+++ Recorded information
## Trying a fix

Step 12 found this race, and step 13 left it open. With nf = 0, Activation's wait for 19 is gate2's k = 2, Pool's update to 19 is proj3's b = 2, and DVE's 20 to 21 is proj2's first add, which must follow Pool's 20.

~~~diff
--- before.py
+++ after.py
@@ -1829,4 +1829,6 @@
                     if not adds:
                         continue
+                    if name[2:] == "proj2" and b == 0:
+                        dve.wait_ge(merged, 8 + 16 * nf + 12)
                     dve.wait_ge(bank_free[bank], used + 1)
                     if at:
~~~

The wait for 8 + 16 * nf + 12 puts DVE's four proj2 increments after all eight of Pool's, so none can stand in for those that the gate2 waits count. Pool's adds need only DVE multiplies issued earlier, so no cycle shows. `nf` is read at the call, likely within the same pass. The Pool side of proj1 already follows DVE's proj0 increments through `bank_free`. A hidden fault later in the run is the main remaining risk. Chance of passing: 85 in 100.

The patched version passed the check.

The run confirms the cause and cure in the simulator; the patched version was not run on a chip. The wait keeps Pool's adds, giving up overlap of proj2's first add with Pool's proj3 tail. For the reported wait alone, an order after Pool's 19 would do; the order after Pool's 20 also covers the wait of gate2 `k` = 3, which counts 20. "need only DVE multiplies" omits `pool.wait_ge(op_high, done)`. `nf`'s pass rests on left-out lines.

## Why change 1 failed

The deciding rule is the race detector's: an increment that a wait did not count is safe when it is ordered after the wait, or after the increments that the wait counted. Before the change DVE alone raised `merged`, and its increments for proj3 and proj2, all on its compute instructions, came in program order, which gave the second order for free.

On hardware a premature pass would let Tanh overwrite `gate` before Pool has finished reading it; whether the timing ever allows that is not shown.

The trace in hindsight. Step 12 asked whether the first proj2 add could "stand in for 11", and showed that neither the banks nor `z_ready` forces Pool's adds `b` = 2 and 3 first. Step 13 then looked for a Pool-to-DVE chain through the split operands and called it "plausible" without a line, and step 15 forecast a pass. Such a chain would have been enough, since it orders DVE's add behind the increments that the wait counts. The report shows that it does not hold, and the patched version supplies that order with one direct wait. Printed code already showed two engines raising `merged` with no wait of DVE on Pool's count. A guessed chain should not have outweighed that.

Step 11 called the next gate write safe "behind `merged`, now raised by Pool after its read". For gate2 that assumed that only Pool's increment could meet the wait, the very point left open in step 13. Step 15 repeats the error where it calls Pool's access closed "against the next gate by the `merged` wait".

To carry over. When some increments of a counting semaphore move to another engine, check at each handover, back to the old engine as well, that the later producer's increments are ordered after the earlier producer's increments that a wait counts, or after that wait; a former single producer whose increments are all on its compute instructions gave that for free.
++++++
+++ Recorded information
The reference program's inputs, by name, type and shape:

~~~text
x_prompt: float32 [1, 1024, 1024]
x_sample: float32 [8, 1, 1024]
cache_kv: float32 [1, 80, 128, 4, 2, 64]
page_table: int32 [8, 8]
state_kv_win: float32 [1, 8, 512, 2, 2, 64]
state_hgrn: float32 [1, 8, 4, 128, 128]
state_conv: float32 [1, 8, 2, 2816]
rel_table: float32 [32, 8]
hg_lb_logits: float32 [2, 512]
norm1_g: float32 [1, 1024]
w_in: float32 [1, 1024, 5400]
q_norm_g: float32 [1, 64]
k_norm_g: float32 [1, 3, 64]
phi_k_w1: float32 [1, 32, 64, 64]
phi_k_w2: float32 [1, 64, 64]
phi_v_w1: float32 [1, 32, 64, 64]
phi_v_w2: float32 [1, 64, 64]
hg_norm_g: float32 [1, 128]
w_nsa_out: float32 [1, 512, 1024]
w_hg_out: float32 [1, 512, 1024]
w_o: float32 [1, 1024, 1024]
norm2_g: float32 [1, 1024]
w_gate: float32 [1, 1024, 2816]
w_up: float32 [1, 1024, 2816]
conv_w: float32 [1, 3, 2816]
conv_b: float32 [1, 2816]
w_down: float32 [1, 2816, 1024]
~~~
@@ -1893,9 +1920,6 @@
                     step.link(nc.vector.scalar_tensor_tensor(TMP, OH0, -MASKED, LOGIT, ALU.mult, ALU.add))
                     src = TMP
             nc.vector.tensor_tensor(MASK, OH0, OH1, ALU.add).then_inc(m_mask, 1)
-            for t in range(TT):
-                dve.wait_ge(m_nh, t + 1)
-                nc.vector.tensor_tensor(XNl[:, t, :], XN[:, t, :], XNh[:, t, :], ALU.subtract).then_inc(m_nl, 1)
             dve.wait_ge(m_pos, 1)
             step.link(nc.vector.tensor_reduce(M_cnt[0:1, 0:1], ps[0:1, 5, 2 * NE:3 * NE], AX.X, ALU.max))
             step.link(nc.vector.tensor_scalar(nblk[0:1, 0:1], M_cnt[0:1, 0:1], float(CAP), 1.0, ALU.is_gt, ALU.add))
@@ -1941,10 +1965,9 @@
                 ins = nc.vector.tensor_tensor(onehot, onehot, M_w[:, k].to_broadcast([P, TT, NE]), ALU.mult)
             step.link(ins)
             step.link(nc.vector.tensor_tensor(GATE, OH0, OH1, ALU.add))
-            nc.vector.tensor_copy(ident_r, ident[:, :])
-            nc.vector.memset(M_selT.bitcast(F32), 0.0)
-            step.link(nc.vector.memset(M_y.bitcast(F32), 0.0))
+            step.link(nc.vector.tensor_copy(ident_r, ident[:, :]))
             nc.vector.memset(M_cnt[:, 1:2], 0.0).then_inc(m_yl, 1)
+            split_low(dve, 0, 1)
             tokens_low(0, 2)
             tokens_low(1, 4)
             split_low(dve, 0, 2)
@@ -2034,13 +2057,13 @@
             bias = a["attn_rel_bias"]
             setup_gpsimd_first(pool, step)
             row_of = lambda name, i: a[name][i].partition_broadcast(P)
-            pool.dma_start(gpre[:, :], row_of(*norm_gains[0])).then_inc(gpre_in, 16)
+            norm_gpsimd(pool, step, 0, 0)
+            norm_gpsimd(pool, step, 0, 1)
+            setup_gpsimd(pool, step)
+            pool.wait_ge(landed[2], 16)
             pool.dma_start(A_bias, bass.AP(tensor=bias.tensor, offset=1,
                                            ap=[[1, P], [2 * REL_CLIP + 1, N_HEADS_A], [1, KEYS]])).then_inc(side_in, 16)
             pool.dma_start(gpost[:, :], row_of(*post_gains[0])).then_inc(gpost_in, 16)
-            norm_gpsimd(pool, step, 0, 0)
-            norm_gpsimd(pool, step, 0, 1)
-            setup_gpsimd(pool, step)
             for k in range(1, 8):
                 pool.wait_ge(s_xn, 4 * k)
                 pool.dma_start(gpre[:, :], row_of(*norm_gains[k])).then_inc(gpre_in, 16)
++++++
+++ Recorded information
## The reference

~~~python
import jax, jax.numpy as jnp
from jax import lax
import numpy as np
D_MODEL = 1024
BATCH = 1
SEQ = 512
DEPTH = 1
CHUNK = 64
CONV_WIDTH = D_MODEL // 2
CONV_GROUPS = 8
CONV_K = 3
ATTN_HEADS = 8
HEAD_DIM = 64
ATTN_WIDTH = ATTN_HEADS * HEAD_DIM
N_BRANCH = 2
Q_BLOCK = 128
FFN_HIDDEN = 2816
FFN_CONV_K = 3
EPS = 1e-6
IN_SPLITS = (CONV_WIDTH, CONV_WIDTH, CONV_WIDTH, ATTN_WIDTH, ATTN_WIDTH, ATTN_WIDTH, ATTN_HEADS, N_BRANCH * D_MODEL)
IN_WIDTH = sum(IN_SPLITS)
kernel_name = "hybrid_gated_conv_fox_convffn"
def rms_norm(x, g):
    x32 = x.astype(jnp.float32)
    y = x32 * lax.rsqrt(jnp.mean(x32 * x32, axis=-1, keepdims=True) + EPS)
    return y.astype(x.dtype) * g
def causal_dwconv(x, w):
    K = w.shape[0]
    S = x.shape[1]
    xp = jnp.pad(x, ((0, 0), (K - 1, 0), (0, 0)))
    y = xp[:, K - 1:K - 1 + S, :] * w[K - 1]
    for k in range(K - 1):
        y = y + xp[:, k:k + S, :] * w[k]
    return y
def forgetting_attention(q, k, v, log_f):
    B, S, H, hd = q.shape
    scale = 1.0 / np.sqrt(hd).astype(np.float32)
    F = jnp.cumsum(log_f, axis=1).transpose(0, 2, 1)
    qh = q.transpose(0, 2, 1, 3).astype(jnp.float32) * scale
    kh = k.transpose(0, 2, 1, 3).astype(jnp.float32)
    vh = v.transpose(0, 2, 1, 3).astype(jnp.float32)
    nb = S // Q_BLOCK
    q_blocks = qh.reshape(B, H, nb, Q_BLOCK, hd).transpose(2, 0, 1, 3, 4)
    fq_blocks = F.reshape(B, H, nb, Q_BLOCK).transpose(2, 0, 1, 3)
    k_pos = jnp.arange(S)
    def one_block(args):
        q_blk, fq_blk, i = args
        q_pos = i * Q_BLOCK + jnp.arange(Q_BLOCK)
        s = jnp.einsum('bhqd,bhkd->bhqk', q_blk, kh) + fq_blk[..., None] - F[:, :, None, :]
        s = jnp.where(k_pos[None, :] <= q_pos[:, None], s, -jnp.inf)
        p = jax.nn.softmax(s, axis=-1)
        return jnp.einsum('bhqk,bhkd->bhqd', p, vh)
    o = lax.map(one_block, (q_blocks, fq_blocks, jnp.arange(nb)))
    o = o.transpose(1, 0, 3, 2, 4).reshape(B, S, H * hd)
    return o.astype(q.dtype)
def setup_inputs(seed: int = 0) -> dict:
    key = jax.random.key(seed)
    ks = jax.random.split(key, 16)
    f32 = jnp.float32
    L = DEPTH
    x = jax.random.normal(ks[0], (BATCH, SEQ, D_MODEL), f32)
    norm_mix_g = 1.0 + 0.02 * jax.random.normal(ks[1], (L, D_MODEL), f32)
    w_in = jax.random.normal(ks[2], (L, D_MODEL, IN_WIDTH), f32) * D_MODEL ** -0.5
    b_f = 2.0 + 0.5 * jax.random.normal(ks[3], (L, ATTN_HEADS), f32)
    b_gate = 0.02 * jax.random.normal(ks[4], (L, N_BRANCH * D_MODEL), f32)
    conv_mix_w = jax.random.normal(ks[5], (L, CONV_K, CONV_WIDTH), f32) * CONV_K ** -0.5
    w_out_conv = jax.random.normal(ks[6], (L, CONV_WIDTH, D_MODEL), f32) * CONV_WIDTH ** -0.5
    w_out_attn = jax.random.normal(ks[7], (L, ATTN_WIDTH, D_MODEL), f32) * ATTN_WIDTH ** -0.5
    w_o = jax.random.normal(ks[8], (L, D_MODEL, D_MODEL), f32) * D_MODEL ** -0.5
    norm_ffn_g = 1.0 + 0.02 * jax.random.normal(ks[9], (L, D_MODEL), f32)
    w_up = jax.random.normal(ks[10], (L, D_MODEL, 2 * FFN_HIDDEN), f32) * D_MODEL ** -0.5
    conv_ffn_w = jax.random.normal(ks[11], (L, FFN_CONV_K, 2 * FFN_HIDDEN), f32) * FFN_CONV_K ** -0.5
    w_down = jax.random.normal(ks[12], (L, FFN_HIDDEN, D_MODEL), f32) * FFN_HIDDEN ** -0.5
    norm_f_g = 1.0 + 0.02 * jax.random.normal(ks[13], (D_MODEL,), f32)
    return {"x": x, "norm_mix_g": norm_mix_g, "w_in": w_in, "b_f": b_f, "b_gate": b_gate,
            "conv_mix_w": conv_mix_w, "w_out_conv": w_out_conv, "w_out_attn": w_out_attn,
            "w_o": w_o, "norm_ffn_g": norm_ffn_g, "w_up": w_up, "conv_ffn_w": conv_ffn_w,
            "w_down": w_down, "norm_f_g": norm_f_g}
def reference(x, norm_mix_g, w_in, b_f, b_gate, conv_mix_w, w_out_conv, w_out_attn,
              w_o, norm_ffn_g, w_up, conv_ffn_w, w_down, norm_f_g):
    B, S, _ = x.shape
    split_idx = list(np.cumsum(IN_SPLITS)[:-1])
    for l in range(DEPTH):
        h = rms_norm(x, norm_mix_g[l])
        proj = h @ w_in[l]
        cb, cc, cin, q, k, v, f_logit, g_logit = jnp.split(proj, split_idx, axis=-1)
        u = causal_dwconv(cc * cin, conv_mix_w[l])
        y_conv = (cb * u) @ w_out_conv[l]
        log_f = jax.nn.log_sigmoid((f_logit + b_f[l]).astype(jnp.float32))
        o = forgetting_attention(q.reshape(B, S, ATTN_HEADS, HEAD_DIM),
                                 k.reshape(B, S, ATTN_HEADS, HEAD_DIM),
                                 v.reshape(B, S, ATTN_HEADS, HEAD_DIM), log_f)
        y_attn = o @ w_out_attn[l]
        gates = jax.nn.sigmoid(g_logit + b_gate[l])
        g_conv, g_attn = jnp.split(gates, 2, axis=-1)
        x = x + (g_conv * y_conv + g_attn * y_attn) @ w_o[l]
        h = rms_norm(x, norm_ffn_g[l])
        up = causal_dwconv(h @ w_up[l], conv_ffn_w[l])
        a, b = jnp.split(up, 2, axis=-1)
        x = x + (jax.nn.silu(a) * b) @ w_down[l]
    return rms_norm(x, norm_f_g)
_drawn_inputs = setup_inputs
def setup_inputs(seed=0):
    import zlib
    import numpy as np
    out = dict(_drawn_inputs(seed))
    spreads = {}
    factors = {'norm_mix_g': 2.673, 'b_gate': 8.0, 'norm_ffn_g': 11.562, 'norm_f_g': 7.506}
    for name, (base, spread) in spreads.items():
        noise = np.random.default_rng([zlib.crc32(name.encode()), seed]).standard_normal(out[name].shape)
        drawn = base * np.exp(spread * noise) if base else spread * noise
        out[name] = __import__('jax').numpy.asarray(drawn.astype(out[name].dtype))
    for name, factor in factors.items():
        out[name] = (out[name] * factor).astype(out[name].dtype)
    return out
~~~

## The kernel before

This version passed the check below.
++++++
--- Exercise instructions ---
Since only part of the listing is wanted, copy exactly the lines from the one holding "vh = v.transpose(0, 2, 1, 3).astype(jnp.float32)" to the one holding "CONV_WIDTH ** -0.5", both included.

--- Solution to this problem ---
    vh = v.transpose(0, 2, 1, 3).astype(jnp.float32)
    nb = S // Q_BLOCK
    q_blocks = qh.reshape(B, H, nb, Q_BLOCK, hd).transpose(2, 0, 1, 3, 4)
    fq_blocks = F.reshape(B, H, nb, Q_BLOCK).transpose(2, 0, 1, 3)
    k_pos = jnp.arange(S)
    def one_block(args):
        q_blk, fq_blk, i = args
        q_pos = i * Q_BLOCK + jnp.arange(Q_BLOCK)
        s = jnp.einsum('bhqd,bhkd->bhqk', q_blk, kh) + fq_blk[..., None] - F[:, :, None, :]
        s = jnp.where(k_pos[None, :] <= q_pos[:, None], s, -jnp.inf)
        p = jax.nn.softmax(s, axis=-1)
        return jnp.einsum('bhqk,bhkd->bhqd', p, vh)
    o = lax.map(one_block, (q_blocks, fq_blocks, jnp.arange(nb)))
    o = o.transpose(1, 0, 3, 2, 4).reshape(B, S, H * hd)
    return o.astype(q.dtype)
def setup_inputs(seed: int = 0) -> dict:
    key = jax.random.key(seed)
    ks = jax.random.split(key, 16)
    f32 = jnp.float32
    L = DEPTH
    x = jax.random.normal(ks[0], (BATCH, SEQ, D_MODEL), f32)
    norm_mix_g = 1.0 + 0.02 * jax.random.normal(ks[1], (L, D_MODEL), f32)
    w_in = jax.random.normal(ks[2], (L, D_MODEL, IN_WIDTH), f32) * D_MODEL ** -0.5
    b_f = 2.0 + 0.5 * jax.random.normal(ks[3], (L, ATTN_HEADS), f32)
    b_gate = 0.02 * jax.random.normal(ks[4], (L, N_BRANCH * D_MODEL), f32)
    conv_mix_w = jax.random.normal(ks[5], (L, CONV_K, CONV_WIDTH), f32) * CONV_K ** -0.5
    w_out_conv = jax.random.normal(ks[6], (L, CONV_WIDTH, D_MODEL), f32) * CONV_WIDTH ** -0.5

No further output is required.